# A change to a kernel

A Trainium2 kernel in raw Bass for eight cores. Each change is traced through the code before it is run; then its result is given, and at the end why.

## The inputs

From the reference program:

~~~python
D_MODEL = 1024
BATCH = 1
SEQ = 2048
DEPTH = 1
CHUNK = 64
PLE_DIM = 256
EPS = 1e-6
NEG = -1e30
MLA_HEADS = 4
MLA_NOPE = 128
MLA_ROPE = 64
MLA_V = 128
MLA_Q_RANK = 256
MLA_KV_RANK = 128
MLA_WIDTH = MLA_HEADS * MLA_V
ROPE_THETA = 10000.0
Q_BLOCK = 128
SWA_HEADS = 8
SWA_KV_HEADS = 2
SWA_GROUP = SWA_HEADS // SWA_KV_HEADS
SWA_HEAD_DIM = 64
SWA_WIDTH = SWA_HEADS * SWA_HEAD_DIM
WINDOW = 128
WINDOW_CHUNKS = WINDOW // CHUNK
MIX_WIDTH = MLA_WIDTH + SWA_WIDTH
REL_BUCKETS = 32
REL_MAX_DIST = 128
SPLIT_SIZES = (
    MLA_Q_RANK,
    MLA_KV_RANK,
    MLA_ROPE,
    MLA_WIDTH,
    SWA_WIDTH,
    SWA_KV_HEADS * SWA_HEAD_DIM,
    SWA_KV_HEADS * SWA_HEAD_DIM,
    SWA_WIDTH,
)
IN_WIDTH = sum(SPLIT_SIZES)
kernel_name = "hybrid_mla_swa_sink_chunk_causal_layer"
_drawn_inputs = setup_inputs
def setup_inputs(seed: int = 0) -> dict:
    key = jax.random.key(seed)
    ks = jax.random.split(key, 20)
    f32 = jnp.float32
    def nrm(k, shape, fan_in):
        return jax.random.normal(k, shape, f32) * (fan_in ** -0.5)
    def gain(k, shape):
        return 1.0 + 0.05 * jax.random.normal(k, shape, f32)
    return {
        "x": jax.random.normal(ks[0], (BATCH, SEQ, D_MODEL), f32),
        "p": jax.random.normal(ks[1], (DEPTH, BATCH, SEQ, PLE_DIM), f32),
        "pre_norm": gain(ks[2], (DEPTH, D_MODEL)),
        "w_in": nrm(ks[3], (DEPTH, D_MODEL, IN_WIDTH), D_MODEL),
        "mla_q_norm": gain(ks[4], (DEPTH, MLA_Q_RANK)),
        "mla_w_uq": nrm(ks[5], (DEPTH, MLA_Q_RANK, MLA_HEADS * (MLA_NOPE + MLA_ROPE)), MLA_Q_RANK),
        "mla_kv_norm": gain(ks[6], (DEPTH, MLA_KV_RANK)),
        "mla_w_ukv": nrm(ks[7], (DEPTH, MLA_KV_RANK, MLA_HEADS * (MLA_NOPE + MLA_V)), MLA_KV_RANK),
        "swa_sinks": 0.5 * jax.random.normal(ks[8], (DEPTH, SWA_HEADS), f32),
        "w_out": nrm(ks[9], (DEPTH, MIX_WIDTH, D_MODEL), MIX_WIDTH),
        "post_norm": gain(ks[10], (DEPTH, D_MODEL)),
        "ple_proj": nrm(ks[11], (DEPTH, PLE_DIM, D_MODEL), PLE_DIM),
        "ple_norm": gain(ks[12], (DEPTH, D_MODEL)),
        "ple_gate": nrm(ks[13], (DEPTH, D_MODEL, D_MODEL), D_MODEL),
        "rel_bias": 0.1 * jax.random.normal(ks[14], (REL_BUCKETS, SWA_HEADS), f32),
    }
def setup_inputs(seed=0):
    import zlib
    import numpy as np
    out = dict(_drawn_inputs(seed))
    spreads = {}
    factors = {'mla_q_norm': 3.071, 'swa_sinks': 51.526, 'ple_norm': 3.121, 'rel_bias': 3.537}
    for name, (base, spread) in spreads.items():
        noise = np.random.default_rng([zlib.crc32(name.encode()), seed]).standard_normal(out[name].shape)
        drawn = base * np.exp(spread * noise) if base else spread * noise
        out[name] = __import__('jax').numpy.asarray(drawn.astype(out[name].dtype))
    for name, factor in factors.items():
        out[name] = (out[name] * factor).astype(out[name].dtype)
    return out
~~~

REQUIREMENT —
Each entry given above is to be duplicated exactly.

REPLY —
# A change to a kernel

A Trainium2 kernel in raw Bass for eight cores. Each change is traced through the code before it is run; then its result is given, and at the end why.

## The inputs

From the reference program:

~~~python
D_MODEL = 1024
BATCH = 1
SEQ = 2048
DEPTH = 1
CHUNK = 64
PLE_DIM = 256
EPS = 1e-6
NEG = -1e30
MLA_HEADS = 4
MLA_NOPE = 128
MLA_ROPE = 64
MLA_V = 128
MLA_Q_RANK = 256
MLA_KV_RANK = 128
MLA_WIDTH = MLA_HEADS * MLA_V
ROPE_THETA = 10000.0
Q_BLOCK = 128
SWA_HEADS = 8
SWA_KV_HEADS = 2
SWA_GROUP = SWA_HEADS // SWA_KV_HEADS
SWA_HEAD_DIM = 64
SWA_WIDTH = SWA_HEADS * SWA_HEAD_DIM
WINDOW = 128
WINDOW_CHUNKS = WINDOW // CHUNK
MIX_WIDTH = MLA_WIDTH + SWA_WIDTH
REL_BUCKETS = 32
REL_MAX_DIST = 128
SPLIT_SIZES = (
    MLA_Q_RANK,
    MLA_KV_RANK,
    MLA_ROPE,
    MLA_WIDTH,
    SWA_WIDTH,
    SWA_KV_HEADS * SWA_HEAD_DIM,
    SWA_KV_HEADS * SWA_HEAD_DIM,
    SWA_WIDTH,
)
IN_WIDTH = sum(SPLIT_SIZES)
kernel_name = "hybrid_mla_swa_sink_chunk_causal_layer"
_drawn_inputs = setup_inputs
def setup_inputs(seed: int = 0) -> dict:
    key = jax.random.key(seed)
    ks = jax.random.split(key, 20)
    f32 = jnp.float32
    def nrm(k, shape, fan_in):
        return jax.random.normal(k, shape, f32) * (fan_in ** -0.5)
    def gain(k, shape):
        return 1.0 + 0.05 * jax.random.normal(k, shape, f32)
    return {
        "x": jax.random.normal(ks[0], (BATCH, SEQ, D_MODEL), f32),
        "p": jax.random.normal(ks[1], (DEPTH, BATCH, SEQ, PLE_DIM), f32),
        "pre_norm": gain(ks[2], (DEPTH, D_MODEL)),
        "w_in": nrm(ks[3], (DEPTH, D_MODEL, IN_WIDTH), D_MODEL),
        "mla_q_norm": gain(ks[4], (DEPTH, MLA_Q_RANK)),
        "mla_w_uq": nrm(ks[5], (DEPTH, MLA_Q_RANK, MLA_HEADS * (MLA_NOPE + MLA_ROPE)), MLA_Q_RANK),
        "mla_kv_norm": gain(ks[6], (DEPTH, MLA_KV_RANK)),
        "mla_w_ukv": nrm(ks[7], (DEPTH, MLA_KV_RANK, MLA_HEADS * (MLA_NOPE + MLA_V)), MLA_KV_RANK),
        "swa_sinks": 0.5 * jax.random.normal(ks[8], (DEPTH, SWA_HEADS), f32),
        "w_out": nrm(ks[9], (DEPTH, MIX_WIDTH, D_MODEL), MIX_WIDTH),
        "post_norm": gain(ks[10], (DEPTH, D_MODEL)),
        "ple_proj": nrm(ks[11], (DEPTH, PLE_DIM, D_MODEL), PLE_DIM),
        "ple_norm": gain(ks[12], (DEPTH, D_MODEL)),
        "ple_gate": nrm(ks[13], (DEPTH, D_MODEL, D_MODEL), D_MODEL),
        "rel_bias": 0.1 * jax.random.normal(ks[14], (REL_BUCKETS, SWA_HEADS), f32),
    }
def setup_inputs(seed=0):
    import zlib
    import numpy as np
    out = dict(_drawn_inputs(seed))
    spreads = {}
    factors = {'mla_q_norm': 3.071, 'swa_sinks': 51.526, 'ple_norm': 3.121, 'rel_bias': 3.537}
    for name, (base, spread) in spreads.items():
        noise = np.random.default_rng([zlib.crc32(name.encode()), seed]).standard_normal(out[name].shape)
        drawn = base * np.exp(spread * noise) if base else spread * noise
        out[name] = __import__('jax').numpy.asarray(drawn.astype(out[name].dtype))
    for name, factor in factors.items():
        out[name] = (out[name] * factor).astype(out[name].dtype)
    return out
~~~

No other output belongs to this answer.